=== Section Start ===

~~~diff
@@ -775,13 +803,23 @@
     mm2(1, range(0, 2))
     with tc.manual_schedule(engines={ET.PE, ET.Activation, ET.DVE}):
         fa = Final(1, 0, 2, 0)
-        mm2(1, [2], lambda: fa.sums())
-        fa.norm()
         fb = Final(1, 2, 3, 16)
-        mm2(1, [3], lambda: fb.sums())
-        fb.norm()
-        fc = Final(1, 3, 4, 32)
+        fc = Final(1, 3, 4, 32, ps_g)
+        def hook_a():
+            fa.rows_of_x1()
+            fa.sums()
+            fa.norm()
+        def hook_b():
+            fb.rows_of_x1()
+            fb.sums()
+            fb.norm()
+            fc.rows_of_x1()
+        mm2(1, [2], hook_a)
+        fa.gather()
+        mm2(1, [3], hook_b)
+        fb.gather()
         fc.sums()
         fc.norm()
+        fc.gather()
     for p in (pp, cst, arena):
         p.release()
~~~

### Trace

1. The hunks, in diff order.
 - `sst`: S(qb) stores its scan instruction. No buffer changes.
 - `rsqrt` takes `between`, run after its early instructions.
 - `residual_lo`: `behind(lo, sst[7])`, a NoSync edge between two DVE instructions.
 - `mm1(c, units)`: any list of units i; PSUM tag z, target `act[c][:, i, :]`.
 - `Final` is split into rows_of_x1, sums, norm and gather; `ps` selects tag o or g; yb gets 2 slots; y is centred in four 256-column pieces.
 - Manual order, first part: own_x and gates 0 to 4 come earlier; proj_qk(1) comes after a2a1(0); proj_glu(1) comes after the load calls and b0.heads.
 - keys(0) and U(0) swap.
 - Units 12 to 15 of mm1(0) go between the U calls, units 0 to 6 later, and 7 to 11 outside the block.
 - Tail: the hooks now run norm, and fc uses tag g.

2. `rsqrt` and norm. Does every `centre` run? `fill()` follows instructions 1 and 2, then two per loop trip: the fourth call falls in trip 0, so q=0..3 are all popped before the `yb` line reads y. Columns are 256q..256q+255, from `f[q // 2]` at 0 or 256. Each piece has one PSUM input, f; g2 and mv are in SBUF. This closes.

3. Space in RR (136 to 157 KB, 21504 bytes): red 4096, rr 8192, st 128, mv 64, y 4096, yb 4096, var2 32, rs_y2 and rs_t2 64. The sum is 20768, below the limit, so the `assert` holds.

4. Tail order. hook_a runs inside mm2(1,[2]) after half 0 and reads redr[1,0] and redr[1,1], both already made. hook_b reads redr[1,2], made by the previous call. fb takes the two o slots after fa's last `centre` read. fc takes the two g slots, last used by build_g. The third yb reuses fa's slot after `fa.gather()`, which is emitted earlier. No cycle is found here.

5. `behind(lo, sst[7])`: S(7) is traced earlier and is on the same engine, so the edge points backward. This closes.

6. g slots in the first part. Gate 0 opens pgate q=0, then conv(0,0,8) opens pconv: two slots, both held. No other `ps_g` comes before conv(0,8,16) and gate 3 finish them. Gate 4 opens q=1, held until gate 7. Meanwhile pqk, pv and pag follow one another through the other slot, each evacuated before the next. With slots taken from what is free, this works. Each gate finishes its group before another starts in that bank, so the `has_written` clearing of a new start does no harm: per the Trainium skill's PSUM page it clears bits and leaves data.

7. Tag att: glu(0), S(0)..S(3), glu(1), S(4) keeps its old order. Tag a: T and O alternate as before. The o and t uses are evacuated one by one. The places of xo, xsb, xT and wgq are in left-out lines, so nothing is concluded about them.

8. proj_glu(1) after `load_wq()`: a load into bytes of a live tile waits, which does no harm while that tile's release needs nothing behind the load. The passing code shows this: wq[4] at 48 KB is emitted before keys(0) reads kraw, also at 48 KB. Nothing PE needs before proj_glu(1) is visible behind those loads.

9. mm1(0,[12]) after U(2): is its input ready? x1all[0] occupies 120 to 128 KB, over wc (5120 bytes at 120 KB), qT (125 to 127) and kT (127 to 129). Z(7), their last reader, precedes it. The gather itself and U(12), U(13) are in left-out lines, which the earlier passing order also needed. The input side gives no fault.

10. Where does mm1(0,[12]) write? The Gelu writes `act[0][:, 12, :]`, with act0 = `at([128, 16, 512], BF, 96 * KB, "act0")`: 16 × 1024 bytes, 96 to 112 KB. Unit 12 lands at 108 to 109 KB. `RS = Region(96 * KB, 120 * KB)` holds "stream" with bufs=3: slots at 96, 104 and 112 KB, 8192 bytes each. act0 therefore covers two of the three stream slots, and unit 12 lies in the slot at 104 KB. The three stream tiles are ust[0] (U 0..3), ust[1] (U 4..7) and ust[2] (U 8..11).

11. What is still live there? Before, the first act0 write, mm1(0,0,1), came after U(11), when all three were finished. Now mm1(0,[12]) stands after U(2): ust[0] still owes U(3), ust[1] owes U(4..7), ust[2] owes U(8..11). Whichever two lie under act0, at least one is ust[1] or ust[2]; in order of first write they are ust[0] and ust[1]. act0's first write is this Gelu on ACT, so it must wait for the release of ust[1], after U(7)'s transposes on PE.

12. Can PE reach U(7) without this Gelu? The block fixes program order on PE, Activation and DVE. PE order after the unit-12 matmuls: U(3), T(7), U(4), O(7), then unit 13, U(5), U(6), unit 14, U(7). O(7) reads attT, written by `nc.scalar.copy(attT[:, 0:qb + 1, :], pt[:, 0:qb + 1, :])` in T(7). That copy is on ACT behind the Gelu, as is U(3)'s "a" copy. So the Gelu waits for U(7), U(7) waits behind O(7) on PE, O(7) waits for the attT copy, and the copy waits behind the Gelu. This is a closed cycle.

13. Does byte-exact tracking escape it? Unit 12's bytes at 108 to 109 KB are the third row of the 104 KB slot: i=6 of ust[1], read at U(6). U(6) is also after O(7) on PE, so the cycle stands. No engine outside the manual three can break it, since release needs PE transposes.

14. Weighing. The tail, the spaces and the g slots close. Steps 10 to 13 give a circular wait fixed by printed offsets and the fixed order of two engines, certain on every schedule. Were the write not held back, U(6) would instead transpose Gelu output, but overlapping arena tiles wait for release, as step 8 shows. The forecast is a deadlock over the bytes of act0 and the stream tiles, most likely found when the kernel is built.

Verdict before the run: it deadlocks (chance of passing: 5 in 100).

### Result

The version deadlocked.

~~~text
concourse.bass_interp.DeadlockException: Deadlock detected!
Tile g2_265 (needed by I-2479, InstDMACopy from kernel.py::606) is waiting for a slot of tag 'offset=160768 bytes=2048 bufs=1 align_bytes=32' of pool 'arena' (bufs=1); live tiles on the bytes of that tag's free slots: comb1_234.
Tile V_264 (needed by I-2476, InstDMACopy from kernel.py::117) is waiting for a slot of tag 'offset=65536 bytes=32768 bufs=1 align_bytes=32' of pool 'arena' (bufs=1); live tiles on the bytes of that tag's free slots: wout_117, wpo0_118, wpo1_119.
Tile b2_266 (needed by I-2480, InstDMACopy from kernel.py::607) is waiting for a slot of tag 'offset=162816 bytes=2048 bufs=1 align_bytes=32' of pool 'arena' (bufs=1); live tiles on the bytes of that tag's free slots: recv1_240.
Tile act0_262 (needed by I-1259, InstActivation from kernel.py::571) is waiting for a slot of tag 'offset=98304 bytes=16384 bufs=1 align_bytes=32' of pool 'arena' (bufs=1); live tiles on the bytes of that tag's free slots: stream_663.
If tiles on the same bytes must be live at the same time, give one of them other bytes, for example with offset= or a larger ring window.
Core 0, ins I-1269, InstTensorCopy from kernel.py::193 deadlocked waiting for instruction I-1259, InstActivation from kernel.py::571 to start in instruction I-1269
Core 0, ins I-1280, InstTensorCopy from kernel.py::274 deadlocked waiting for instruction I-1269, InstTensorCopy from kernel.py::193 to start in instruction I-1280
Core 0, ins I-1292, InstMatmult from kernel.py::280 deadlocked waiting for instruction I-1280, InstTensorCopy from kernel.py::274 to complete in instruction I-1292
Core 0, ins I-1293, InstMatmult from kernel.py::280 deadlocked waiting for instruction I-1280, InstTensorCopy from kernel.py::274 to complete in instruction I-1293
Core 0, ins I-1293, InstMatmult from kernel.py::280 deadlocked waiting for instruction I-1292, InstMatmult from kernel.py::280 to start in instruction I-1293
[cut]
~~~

=== Section End ===

#### REQUIRED ACTION
One stretch of the lines above is wanted, from the line that contains "Tile b2_266 (needed" through the line that contains "If tiles on". Output it exactly.

#### SOLVED EXERCISE
Tile b2_266 (needed by I-2480, InstDMACopy from kernel.py::607) is waiting for a slot of tag 'offset=162816 bytes=2048 bufs=1 align_bytes=32' of pool 'arena' (bufs=1); live tiles on the bytes of that tag's free slots: recv1_240.
Tile act0_262 (needed by I-1259, InstActivation from kernel.py::571) is waiting for a slot of tag 'offset=98304 bytes=16384 bufs=1 align_bytes=32' of pool 'arena' (bufs=1); live tiles on the bytes of that tag's free slots: stream_663.
If tiles on the same bytes must be live at the same time, give one of them other bytes, for example with offset= or a larger ring window.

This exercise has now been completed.